WHAT YOU NEED TO DO: Which lines below contain "with"? Copy every one of them.

■ ■ ■ ■

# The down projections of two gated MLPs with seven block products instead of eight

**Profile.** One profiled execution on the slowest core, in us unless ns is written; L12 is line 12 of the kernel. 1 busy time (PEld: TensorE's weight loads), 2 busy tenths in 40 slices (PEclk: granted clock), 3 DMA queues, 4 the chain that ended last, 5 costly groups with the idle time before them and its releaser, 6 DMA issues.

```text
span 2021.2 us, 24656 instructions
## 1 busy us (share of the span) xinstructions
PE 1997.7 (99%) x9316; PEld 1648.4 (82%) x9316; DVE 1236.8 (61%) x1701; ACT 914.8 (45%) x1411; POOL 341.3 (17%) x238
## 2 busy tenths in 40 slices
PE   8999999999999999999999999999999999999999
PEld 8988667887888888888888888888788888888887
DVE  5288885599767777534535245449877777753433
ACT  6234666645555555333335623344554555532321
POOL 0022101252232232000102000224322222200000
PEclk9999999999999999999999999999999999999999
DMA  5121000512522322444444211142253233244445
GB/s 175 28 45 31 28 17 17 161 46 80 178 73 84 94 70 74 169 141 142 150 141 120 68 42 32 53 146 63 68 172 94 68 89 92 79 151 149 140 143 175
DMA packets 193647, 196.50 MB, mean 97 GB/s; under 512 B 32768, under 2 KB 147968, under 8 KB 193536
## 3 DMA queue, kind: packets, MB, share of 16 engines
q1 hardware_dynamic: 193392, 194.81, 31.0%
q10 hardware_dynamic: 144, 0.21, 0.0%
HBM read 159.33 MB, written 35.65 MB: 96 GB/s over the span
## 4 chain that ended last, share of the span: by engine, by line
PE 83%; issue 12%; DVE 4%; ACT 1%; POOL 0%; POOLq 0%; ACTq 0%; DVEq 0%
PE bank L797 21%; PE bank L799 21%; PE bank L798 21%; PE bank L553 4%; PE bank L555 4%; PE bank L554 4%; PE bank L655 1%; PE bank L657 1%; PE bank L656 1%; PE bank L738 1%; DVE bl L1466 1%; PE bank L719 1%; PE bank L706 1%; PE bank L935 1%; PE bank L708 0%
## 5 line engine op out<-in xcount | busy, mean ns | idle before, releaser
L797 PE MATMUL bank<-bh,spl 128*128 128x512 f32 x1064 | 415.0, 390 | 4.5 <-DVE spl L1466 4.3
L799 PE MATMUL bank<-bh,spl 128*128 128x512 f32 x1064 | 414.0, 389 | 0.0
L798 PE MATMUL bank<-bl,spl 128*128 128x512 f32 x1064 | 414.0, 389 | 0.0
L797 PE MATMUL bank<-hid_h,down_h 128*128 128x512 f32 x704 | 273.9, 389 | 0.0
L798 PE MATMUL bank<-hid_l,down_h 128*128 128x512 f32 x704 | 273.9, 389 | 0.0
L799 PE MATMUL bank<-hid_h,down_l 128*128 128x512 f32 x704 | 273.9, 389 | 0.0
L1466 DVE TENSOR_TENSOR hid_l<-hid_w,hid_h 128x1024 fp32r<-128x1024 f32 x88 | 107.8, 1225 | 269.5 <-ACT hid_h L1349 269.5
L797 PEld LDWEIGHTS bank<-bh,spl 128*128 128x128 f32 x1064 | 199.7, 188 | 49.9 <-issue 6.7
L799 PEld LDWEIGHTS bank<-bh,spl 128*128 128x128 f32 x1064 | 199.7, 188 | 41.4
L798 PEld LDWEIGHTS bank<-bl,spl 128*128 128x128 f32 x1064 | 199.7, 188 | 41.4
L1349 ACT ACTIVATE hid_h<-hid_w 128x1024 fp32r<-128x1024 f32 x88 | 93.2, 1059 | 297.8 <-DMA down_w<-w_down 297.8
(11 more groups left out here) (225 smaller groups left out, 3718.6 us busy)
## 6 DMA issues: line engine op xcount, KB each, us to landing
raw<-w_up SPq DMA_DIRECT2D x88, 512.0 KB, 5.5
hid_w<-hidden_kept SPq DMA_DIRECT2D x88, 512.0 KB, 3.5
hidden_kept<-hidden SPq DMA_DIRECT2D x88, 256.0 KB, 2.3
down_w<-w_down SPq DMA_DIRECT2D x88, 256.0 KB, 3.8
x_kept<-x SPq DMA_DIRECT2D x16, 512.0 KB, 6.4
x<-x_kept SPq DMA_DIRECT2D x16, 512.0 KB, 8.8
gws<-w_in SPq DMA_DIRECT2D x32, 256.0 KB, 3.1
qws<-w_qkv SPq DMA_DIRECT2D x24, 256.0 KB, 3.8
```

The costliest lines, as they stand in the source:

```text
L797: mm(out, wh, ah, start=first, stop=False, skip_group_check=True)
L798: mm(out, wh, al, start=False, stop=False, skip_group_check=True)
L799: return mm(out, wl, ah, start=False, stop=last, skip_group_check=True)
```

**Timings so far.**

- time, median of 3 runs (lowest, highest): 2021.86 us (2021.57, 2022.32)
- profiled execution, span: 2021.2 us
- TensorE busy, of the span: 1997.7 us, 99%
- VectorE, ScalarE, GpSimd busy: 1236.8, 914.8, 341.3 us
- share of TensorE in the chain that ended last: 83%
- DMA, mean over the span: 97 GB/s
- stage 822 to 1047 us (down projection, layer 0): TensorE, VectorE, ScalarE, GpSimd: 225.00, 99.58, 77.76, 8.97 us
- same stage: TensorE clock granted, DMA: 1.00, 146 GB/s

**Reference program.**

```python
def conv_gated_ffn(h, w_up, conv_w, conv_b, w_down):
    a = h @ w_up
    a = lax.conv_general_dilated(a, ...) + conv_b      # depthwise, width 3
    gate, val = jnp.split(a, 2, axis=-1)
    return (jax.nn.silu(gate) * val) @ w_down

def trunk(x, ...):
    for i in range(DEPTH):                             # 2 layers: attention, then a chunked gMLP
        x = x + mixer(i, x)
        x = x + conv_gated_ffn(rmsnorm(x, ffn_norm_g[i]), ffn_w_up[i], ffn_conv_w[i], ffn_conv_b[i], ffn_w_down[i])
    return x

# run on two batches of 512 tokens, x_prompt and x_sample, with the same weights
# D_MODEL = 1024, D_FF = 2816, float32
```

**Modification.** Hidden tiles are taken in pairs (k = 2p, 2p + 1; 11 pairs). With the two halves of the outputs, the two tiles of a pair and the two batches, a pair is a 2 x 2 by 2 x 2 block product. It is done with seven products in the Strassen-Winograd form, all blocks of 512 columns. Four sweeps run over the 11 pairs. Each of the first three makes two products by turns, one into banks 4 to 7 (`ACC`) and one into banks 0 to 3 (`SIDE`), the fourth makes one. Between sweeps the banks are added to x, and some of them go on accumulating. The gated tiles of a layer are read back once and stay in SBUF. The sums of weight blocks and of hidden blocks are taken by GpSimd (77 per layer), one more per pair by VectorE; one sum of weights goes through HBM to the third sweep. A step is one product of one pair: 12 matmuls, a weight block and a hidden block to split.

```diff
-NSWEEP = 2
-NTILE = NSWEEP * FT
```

■ ■ ■ ■

EXPECTED ANSWER:
# The down projections of two gated MLPs with seven block products instead of eight
**Profile.** One profiled execution on the slowest core, in us unless ns is written; L12 is line 12 of the kernel. 1 busy time (PEld: TensorE's weight loads), 2 busy tenths in 40 slices (PEclk: granted clock), 3 DMA queues, 4 the chain that ended last, 5 costly groups with the idle time before them and its releaser, 6 DMA issues.
# run on two batches of 512 tokens, x_prompt and x_sample, with the same weights
**Modification.** Hidden tiles are taken in pairs (k = 2p, 2p + 1; 11 pairs). With the two halves of the outputs, the two tiles of a pair and the two batches, a pair is a 2 x 2 by 2 x 2 block product. It is done with seven products in the Strassen-Winograd form, all blocks of 512 columns. Four sweeps run over the 11 pairs. Each of the first three makes two products by turns, one into banks 4 to 7 (`ACC`) and one into banks 0 to 3 (`SIDE`), the fourth makes one. Between sweeps the banks are added to x, and some of them go on accumulating. The gated tiles of a layer are read back once and stay in SBUF. The sums of weight blocks and of hidden blocks are taken by GpSimd (77 per layer), one more per pair by VectorE; one sum of weights goes through HBM to the third sweep. A step is one product of one pair: 12 matmuls, a weight block and a hidden block to split.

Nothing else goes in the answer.